Collected data
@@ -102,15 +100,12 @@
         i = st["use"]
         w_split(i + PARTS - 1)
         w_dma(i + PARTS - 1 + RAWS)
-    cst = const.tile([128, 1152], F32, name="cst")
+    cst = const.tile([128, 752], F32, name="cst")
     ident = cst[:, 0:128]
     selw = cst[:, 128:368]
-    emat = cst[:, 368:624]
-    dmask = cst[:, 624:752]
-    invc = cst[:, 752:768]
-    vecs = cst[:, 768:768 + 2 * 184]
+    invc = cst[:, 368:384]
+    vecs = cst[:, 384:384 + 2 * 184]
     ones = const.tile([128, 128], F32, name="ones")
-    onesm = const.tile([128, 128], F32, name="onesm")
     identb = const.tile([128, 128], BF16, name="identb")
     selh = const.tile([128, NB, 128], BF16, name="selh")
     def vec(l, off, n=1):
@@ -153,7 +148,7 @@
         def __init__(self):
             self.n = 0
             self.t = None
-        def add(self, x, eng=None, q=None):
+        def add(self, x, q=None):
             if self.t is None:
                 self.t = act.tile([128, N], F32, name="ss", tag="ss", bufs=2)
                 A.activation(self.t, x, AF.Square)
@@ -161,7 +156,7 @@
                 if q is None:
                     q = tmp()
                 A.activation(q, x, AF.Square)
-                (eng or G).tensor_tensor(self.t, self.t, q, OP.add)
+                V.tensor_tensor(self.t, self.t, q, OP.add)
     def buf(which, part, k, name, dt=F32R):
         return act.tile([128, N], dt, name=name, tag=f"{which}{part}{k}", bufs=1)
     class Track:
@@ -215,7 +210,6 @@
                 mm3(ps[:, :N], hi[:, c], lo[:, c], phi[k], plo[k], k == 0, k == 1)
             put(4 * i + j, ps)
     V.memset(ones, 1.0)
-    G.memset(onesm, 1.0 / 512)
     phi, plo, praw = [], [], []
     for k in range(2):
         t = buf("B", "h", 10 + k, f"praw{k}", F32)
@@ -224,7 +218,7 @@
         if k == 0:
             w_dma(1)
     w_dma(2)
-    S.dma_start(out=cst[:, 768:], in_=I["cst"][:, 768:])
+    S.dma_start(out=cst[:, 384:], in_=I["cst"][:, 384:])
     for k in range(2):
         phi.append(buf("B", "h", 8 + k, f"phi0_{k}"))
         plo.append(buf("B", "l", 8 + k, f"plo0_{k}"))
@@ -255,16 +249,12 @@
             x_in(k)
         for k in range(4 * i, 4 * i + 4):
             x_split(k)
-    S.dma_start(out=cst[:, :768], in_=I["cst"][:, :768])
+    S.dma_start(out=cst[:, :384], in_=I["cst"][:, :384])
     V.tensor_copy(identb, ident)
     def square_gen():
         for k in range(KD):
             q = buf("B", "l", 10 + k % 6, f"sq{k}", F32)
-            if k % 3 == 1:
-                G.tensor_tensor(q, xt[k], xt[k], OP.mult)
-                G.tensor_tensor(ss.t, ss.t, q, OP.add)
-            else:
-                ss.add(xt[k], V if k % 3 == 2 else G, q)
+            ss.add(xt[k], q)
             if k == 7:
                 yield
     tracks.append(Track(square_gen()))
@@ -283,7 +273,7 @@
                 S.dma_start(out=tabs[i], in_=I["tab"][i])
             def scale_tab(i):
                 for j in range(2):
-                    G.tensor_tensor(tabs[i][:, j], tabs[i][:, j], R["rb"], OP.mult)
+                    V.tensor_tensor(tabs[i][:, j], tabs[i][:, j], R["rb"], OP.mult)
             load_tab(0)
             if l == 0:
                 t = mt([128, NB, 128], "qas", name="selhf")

• Exercise aim: Every entry above should come back exactly as written.

• Solved problem:
@@ -102,15 +100,12 @@
         i = st["use"]
         w_split(i + PARTS - 1)
         w_dma(i + PARTS - 1 + RAWS)
-    cst = const.tile([128, 1152], F32, name="cst")
+    cst = const.tile([128, 752], F32, name="cst")
     ident = cst[:, 0:128]
     selw = cst[:, 128:368]
-    emat = cst[:, 368:624]
-    dmask = cst[:, 624:752]
-    invc = cst[:, 752:768]
-    vecs = cst[:, 768:768 + 2 * 184]
+    invc = cst[:, 368:384]
+    vecs = cst[:, 384:384 + 2 * 184]
     ones = const.tile([128, 128], F32, name="ones")
-    onesm = const.tile([128, 128], F32, name="onesm")
     identb = const.tile([128, 128], BF16, name="identb")
     selh = const.tile([128, NB, 128], BF16, name="selh")
     def vec(l, off, n=1):
@@ -153,7 +148,7 @@
         def __init__(self):
             self.n = 0
             self.t = None
-        def add(self, x, eng=None, q=None):
+        def add(self, x, q=None):
             if self.t is None:
                 self.t = act.tile([128, N], F32, name="ss", tag="ss", bufs=2)
                 A.activation(self.t, x, AF.Square)
@@ -161,7 +156,7 @@
                 if q is None:
                     q = tmp()
                 A.activation(q, x, AF.Square)
-                (eng or G).tensor_tensor(self.t, self.t, q, OP.add)
+                V.tensor_tensor(self.t, self.t, q, OP.add)
     def buf(which, part, k, name, dt=F32R):
         return act.tile([128, N], dt, name=name, tag=f"{which}{part}{k}", bufs=1)
     class Track:
@@ -215,7 +210,6 @@
                 mm3(ps[:, :N], hi[:, c], lo[:, c], phi[k], plo[k], k == 0, k == 1)
             put(4 * i + j, ps)
     V.memset(ones, 1.0)
-    G.memset(onesm, 1.0 / 512)
     phi, plo, praw = [], [], []
     for k in range(2):
         t = buf("B", "h", 10 + k, f"praw{k}", F32)
@@ -224,7 +218,7 @@
         if k == 0:
             w_dma(1)
     w_dma(2)
-    S.dma_start(out=cst[:, 768:], in_=I["cst"][:, 768:])
+    S.dma_start(out=cst[:, 384:], in_=I["cst"][:, 384:])
     for k in range(2):
         phi.append(buf("B", "h", 8 + k, f"phi0_{k}"))
         plo.append(buf("B", "l", 8 + k, f"plo0_{k}"))
@@ -255,16 +249,12 @@
             x_in(k)
         for k in range(4 * i, 4 * i + 4):
             x_split(k)
-    S.dma_start(out=cst[:, :768], in_=I["cst"][:, :768])
+    S.dma_start(out=cst[:, :384], in_=I["cst"][:, :384])
     V.tensor_copy(identb, ident)
     def square_gen():
         for k in range(KD):
             q = buf("B", "l", 10 + k % 6, f"sq{k}", F32)
-            if k % 3 == 1:
-                G.tensor_tensor(q, xt[k], xt[k], OP.mult)
-                G.tensor_tensor(ss.t, ss.t, q, OP.add)
-            else:
-                ss.add(xt[k], V if k % 3 == 2 else G, q)
+            ss.add(xt[k], q)
             if k == 7:
                 yield
     tracks.append(Track(square_gen()))
@@ -283,7 +273,7 @@
                 S.dma_start(out=tabs[i], in_=I["tab"][i])
             def scale_tab(i):
                 for j in range(2):
-                    G.tensor_tensor(tabs[i][:, j], tabs[i][:, j], R["rb"], OP.mult)
+                    V.tensor_tensor(tabs[i][:, j], tabs[i][:, j], R["rb"], OP.mult)
             load_tab(0)
             if l == 0:
                 t = mt([128, NB, 128], "qas", name="selhf")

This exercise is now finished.